What is required> Go through the records and show each line where the word "name" occurs.

Data entries:
****
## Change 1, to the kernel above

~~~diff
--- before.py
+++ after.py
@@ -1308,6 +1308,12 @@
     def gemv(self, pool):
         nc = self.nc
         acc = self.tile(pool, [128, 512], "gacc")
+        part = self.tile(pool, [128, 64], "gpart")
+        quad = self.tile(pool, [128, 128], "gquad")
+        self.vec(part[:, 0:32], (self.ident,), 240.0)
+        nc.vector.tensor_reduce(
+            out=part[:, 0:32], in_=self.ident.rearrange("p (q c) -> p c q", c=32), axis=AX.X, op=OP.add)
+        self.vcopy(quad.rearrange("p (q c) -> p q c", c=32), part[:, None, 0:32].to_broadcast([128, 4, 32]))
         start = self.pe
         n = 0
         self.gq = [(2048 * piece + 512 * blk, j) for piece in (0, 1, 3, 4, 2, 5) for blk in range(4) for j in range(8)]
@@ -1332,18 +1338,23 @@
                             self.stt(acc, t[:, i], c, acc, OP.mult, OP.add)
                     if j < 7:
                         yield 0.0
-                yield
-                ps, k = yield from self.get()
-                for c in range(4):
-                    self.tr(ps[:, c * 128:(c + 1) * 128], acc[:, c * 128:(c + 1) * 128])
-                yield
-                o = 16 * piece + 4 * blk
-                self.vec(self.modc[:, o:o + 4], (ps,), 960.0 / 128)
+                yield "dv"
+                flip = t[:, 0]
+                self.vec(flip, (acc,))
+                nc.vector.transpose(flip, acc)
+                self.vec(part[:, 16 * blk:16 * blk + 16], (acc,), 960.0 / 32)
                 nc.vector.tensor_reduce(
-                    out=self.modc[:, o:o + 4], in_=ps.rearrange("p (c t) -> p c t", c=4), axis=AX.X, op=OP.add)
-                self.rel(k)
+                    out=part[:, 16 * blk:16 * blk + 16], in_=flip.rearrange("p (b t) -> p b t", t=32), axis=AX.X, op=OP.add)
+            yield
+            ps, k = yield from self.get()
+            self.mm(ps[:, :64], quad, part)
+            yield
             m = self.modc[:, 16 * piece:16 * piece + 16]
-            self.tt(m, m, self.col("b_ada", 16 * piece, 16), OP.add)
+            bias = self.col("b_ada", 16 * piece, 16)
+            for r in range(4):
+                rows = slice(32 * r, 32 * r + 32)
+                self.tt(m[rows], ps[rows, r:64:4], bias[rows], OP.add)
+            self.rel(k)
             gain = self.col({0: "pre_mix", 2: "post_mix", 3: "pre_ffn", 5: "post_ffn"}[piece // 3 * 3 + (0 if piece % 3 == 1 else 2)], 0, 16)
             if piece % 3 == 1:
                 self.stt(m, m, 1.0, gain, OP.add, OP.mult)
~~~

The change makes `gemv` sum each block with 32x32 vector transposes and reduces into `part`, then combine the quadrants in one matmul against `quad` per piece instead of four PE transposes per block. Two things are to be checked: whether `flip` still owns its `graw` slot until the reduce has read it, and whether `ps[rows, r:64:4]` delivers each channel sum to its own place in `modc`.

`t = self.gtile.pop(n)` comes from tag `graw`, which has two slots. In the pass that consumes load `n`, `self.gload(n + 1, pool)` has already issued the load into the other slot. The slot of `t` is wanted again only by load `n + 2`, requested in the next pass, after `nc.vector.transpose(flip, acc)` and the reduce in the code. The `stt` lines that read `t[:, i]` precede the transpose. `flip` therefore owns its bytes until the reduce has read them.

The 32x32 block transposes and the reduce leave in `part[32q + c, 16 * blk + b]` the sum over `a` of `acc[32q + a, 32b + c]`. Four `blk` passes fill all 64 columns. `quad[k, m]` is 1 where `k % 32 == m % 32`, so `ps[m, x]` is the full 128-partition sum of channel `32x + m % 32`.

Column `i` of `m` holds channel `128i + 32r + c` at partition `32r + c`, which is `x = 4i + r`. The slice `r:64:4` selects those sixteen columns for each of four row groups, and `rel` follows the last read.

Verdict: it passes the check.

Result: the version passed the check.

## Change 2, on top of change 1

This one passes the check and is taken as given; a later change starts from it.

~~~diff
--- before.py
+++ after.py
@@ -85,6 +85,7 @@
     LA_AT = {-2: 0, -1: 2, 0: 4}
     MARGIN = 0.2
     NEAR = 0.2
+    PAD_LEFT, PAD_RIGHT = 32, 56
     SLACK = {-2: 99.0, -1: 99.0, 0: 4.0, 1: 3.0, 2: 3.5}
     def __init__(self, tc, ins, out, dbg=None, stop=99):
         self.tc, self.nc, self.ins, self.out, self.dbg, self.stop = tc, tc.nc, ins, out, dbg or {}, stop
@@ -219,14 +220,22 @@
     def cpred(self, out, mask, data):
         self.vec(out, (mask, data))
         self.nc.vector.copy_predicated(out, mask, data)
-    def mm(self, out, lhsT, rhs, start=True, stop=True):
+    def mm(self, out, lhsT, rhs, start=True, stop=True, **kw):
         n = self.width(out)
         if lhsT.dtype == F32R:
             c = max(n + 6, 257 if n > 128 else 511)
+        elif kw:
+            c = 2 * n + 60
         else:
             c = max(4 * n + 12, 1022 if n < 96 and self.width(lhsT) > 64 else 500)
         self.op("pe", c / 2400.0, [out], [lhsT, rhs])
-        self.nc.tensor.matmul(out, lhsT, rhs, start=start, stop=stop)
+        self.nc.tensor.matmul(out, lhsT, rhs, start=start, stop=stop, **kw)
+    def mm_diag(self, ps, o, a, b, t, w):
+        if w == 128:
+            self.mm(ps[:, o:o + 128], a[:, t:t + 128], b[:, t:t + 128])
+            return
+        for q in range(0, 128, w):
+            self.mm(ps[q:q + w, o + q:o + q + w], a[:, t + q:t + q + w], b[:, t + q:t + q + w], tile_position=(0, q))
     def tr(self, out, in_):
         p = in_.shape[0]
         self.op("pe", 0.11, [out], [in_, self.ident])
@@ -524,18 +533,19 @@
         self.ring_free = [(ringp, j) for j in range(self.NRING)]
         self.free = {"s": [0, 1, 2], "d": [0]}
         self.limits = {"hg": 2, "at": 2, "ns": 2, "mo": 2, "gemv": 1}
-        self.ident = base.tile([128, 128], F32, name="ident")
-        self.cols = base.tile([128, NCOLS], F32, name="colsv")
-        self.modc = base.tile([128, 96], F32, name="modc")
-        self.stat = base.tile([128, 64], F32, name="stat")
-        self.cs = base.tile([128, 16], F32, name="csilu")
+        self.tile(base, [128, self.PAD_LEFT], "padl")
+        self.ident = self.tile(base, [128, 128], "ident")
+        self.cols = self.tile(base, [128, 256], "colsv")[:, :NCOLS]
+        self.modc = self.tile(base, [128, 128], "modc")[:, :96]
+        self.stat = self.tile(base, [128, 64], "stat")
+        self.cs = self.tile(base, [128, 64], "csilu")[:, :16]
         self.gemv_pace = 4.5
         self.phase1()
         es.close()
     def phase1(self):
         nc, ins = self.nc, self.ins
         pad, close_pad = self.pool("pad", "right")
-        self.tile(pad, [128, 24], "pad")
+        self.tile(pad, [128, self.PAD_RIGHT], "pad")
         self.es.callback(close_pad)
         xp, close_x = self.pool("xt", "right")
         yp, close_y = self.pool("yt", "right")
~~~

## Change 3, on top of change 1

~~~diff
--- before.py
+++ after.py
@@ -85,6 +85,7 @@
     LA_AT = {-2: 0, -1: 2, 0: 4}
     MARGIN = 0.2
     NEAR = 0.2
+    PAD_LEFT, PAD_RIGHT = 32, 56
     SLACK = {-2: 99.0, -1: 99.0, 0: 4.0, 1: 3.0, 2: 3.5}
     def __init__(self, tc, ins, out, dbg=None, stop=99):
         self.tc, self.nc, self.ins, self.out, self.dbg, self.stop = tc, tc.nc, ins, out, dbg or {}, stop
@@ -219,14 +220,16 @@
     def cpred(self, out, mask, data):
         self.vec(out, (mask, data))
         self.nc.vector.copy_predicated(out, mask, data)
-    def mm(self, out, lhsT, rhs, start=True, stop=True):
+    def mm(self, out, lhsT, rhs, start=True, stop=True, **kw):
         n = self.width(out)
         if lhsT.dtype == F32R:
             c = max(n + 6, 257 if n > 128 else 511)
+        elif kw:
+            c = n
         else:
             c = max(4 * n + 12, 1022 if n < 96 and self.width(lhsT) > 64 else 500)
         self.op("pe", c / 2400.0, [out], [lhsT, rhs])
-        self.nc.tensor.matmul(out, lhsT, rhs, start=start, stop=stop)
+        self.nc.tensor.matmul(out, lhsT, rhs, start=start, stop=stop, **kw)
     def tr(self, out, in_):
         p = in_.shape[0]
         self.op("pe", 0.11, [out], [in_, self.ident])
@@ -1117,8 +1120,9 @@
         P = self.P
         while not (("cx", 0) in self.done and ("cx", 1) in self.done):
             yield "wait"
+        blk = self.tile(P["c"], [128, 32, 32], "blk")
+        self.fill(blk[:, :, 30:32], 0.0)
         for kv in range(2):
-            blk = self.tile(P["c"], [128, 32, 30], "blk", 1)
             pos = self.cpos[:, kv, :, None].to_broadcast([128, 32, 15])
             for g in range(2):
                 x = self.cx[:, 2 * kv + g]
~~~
****
Your response>
-        self.ident = base.tile([128, 128], F32, name="ident")
-        self.cols = base.tile([128, NCOLS], F32, name="colsv")
-        self.modc = base.tile([128, 96], F32, name="modc")
-        self.stat = base.tile([128, 64], F32, name="stat")
-        self.cs = base.tile([128, 16], F32, name="csilu")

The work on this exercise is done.